Try it> Look through the records below for the line with "- Middle: ACT". Return that line and each one after it up to and including the line with "- Last: ACT", exactly.

Excerpted records>

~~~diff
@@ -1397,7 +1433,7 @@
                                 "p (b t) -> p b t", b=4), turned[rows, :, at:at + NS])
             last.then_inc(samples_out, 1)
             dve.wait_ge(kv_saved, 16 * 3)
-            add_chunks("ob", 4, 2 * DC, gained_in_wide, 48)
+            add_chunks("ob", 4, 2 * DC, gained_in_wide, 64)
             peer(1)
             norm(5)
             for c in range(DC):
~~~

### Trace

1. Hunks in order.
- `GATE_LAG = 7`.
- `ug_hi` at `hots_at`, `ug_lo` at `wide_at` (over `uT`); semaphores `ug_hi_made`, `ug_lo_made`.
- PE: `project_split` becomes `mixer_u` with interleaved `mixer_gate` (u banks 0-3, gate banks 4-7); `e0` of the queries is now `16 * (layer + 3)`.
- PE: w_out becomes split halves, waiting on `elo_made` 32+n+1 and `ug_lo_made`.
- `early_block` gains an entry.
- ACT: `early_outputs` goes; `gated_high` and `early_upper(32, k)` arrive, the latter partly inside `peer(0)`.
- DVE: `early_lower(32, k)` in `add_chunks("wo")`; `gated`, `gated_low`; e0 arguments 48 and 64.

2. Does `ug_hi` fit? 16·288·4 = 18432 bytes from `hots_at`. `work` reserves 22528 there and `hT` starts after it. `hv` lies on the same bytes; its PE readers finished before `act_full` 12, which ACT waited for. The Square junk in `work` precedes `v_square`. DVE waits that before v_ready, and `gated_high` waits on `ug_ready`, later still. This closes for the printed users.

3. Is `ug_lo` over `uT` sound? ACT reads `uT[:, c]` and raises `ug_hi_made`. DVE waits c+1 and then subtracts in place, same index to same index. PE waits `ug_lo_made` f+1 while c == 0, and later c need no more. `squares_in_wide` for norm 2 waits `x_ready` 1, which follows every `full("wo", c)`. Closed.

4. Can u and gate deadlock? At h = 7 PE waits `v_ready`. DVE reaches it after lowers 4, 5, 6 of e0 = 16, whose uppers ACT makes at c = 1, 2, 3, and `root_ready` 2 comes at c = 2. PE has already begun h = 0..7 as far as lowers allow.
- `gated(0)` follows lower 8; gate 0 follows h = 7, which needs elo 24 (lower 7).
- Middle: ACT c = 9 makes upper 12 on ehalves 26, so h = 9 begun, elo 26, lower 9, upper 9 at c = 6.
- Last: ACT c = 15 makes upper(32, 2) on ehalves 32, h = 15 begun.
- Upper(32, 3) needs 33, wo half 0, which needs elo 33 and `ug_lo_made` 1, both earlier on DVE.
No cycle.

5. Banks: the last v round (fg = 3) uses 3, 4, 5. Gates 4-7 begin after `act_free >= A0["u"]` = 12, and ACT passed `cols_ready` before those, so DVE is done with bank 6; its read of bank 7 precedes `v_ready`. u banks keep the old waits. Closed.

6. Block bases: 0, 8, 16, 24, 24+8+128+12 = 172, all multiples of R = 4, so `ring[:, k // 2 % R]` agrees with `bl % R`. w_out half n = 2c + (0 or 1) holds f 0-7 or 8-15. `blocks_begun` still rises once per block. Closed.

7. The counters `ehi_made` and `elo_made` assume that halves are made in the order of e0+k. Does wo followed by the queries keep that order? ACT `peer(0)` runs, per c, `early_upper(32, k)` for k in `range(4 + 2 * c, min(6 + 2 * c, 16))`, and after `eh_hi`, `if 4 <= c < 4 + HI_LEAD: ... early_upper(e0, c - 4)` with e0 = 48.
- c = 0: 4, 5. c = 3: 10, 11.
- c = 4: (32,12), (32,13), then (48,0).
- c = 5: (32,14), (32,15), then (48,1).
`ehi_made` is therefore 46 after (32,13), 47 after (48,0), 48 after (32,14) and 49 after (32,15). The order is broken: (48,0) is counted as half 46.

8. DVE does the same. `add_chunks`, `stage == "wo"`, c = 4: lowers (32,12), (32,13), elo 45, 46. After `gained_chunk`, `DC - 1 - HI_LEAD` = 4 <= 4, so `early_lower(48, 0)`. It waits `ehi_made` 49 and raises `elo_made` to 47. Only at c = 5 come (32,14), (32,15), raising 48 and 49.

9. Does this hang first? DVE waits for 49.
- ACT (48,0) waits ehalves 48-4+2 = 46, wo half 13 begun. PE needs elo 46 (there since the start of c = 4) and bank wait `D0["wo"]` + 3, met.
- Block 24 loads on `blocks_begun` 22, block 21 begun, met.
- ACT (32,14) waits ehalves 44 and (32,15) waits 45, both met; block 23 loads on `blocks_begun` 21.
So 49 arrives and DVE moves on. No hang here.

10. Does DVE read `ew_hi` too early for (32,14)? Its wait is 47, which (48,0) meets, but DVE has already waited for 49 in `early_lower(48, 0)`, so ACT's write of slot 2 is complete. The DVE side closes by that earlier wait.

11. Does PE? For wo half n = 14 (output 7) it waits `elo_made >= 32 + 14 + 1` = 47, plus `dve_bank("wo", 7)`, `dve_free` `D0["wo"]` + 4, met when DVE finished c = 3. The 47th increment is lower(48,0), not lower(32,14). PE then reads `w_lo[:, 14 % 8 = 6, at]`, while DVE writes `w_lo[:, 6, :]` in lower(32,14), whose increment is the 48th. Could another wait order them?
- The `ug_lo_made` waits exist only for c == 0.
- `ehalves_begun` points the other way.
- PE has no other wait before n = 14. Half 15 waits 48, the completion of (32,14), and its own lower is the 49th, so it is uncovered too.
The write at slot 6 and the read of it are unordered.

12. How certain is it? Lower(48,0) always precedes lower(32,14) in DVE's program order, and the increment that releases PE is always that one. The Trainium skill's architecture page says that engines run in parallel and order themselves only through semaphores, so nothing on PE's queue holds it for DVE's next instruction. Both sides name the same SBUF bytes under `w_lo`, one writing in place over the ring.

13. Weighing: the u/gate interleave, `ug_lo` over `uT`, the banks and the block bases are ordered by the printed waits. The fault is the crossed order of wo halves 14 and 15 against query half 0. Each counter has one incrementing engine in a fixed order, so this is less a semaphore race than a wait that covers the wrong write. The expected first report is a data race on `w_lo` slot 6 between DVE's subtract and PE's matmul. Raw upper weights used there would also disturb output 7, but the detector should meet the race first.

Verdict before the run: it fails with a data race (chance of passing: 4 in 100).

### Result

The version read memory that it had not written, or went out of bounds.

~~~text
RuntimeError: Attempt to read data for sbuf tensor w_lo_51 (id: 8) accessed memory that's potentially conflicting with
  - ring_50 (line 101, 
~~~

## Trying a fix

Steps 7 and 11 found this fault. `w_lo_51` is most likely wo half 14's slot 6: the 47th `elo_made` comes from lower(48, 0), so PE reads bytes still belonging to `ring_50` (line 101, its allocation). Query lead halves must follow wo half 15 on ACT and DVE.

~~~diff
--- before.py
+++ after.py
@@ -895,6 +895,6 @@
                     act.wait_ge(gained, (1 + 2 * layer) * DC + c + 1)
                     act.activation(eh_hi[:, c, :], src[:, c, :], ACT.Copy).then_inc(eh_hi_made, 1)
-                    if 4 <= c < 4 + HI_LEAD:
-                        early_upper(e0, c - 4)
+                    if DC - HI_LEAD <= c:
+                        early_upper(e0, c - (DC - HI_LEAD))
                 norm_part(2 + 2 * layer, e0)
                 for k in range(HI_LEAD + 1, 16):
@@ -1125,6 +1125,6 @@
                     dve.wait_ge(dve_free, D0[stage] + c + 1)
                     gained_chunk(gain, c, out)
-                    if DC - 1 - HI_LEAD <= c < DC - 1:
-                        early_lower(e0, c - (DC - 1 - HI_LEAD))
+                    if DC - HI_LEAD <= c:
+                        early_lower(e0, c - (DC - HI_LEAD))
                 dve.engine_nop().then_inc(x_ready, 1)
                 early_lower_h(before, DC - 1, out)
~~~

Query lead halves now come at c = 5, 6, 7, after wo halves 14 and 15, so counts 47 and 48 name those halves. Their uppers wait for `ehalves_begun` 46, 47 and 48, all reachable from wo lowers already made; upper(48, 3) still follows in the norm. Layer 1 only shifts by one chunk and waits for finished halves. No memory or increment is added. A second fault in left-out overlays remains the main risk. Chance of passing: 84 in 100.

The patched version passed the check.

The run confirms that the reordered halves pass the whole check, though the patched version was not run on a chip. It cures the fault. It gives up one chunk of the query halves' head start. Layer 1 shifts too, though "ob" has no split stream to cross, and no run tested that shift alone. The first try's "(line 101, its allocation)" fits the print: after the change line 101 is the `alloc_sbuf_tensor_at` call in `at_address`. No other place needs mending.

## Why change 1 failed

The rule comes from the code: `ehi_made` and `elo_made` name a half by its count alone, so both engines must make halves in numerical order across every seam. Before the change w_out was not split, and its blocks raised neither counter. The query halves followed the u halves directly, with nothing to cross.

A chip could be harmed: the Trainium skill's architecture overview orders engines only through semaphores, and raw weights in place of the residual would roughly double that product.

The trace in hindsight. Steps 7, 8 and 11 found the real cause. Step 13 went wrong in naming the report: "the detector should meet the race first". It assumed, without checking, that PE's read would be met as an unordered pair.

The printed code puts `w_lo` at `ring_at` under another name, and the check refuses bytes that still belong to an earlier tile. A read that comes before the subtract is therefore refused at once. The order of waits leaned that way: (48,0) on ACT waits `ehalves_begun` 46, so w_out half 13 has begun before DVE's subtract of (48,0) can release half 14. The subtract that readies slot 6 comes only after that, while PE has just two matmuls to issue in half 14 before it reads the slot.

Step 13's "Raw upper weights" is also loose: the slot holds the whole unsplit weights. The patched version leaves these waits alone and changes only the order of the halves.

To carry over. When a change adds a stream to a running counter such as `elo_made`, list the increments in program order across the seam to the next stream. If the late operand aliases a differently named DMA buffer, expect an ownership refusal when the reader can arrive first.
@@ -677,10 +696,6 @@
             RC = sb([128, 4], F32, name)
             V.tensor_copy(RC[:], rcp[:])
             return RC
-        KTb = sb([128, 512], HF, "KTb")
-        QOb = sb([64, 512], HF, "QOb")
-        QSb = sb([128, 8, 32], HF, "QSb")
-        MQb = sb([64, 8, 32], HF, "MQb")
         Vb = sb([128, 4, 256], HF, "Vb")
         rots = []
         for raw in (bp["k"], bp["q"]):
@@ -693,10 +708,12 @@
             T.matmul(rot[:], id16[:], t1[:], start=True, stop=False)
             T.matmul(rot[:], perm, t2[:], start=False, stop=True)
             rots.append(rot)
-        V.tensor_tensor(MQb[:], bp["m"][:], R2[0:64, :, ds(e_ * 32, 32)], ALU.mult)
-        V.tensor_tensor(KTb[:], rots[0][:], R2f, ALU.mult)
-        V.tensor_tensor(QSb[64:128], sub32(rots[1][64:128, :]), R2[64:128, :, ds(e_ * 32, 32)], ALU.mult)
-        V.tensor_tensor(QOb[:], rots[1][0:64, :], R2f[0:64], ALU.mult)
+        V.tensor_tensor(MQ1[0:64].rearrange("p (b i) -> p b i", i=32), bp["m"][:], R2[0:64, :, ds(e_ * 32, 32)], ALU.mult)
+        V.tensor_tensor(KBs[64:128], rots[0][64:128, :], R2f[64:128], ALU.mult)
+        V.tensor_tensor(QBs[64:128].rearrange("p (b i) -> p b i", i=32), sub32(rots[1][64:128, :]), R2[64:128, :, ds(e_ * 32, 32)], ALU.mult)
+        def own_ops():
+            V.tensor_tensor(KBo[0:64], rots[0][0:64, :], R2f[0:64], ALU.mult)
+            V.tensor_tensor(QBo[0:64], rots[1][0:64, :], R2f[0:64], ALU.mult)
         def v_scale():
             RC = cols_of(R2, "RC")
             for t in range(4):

Output>
- Middle: ACT c = 9 makes upper 12 on ehalves 26, so h = 9 begun, elo 26, lower 9, upper 9 at c = 6.
- Last: ACT c = 15 makes upper(32, 2) on ehalves 32, h = 15 begun.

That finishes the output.